▸ **WHAT YOU WILL DO**:
Below are the records; copy every line in them that holds the string "version".

[DATA EXTRACT Boundary: Start]

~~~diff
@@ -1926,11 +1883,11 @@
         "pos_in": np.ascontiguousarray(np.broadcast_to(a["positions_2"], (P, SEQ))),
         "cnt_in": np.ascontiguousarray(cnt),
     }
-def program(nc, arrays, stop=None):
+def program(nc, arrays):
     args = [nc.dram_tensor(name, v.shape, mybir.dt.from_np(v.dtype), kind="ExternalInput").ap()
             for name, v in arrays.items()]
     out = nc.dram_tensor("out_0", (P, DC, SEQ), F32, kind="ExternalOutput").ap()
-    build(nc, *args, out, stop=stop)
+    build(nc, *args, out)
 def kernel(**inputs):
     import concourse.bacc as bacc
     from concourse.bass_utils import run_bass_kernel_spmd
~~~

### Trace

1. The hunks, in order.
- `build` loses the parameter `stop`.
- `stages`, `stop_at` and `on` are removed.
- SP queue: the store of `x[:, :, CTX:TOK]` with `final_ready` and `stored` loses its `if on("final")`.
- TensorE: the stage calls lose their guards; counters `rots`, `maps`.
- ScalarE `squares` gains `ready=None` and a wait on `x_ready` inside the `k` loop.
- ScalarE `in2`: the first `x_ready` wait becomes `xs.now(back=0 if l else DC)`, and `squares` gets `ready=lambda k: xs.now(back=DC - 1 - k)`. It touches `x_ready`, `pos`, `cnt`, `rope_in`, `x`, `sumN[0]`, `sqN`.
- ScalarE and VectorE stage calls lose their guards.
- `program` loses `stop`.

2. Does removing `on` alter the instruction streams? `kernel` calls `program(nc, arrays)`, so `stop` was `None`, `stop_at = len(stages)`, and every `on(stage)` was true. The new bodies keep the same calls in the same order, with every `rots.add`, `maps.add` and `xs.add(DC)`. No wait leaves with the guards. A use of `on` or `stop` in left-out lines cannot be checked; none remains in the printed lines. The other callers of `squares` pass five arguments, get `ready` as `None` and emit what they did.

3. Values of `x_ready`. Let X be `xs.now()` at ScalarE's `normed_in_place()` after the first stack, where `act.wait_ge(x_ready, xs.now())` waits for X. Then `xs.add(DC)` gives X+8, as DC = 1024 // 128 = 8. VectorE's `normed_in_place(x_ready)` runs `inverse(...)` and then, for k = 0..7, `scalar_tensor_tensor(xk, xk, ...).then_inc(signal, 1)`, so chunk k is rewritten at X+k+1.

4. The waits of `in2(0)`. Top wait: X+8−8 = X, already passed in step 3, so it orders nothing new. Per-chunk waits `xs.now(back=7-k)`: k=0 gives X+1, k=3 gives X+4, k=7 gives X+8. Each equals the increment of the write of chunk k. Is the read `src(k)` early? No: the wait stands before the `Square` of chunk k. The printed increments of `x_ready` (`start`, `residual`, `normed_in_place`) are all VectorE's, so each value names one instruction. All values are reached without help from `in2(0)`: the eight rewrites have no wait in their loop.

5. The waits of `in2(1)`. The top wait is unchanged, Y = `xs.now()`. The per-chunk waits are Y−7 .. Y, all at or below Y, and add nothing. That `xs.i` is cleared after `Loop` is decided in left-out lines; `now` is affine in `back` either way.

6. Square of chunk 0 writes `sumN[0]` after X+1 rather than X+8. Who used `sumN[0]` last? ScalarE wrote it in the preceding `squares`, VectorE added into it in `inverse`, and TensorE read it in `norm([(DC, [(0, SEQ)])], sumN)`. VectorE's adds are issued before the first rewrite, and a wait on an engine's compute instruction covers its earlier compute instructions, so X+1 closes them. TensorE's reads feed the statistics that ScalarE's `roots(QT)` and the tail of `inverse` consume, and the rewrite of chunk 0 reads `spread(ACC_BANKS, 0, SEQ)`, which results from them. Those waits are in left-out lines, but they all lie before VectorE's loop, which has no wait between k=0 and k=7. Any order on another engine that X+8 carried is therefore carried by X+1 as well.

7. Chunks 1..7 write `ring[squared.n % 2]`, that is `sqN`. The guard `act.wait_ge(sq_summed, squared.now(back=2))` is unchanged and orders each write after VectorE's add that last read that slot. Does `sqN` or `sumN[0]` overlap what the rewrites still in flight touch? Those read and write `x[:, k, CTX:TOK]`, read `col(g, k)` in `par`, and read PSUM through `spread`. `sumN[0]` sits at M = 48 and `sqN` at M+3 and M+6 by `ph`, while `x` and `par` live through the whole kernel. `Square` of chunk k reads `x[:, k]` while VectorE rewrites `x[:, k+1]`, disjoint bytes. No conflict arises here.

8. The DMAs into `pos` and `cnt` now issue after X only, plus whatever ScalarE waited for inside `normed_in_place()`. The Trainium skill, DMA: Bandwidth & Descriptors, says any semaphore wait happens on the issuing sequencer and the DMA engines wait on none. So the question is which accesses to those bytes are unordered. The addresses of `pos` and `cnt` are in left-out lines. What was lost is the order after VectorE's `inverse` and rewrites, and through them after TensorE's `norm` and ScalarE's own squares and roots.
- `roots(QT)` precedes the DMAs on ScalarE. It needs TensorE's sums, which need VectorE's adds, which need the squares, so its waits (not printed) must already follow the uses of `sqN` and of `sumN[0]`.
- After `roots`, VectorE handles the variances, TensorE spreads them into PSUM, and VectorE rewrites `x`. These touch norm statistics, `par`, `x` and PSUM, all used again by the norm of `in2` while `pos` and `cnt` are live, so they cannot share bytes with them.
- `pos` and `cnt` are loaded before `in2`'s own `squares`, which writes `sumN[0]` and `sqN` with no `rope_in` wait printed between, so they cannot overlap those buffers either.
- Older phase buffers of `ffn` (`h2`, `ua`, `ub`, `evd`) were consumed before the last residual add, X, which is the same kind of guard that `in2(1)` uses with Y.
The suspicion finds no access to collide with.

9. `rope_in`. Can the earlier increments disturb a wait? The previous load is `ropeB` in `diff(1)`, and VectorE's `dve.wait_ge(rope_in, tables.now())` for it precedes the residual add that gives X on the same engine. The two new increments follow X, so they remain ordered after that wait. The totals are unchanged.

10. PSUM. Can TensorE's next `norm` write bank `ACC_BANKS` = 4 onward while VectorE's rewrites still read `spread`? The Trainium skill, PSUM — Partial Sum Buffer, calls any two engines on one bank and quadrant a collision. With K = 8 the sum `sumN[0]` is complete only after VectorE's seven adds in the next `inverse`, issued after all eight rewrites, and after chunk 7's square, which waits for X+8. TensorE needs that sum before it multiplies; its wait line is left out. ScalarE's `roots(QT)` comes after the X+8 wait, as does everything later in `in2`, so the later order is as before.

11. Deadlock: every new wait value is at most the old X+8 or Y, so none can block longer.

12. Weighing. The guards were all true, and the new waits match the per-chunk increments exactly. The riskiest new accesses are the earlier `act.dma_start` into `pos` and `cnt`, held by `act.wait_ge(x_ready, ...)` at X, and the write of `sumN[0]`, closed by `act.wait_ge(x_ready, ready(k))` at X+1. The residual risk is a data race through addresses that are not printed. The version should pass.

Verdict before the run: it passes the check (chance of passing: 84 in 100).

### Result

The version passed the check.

[DATA EXTRACT Boundary: End]

▸ **SOLVED PROBLEM**:
12. Weighing. The guards were all true, and the new waits match the per-chunk increments exactly. The riskiest new accesses are the earlier `act.dma_start` into `pos` and `cnt`, held by `act.wait_ge(x_ready, ...)` at X, and the write of `sumN[0]`, closed by `act.wait_ge(x_ready, ready(k))` at X+1. The residual risk is a data race through addresses that are not printed. The version should pass.
The version passed the check.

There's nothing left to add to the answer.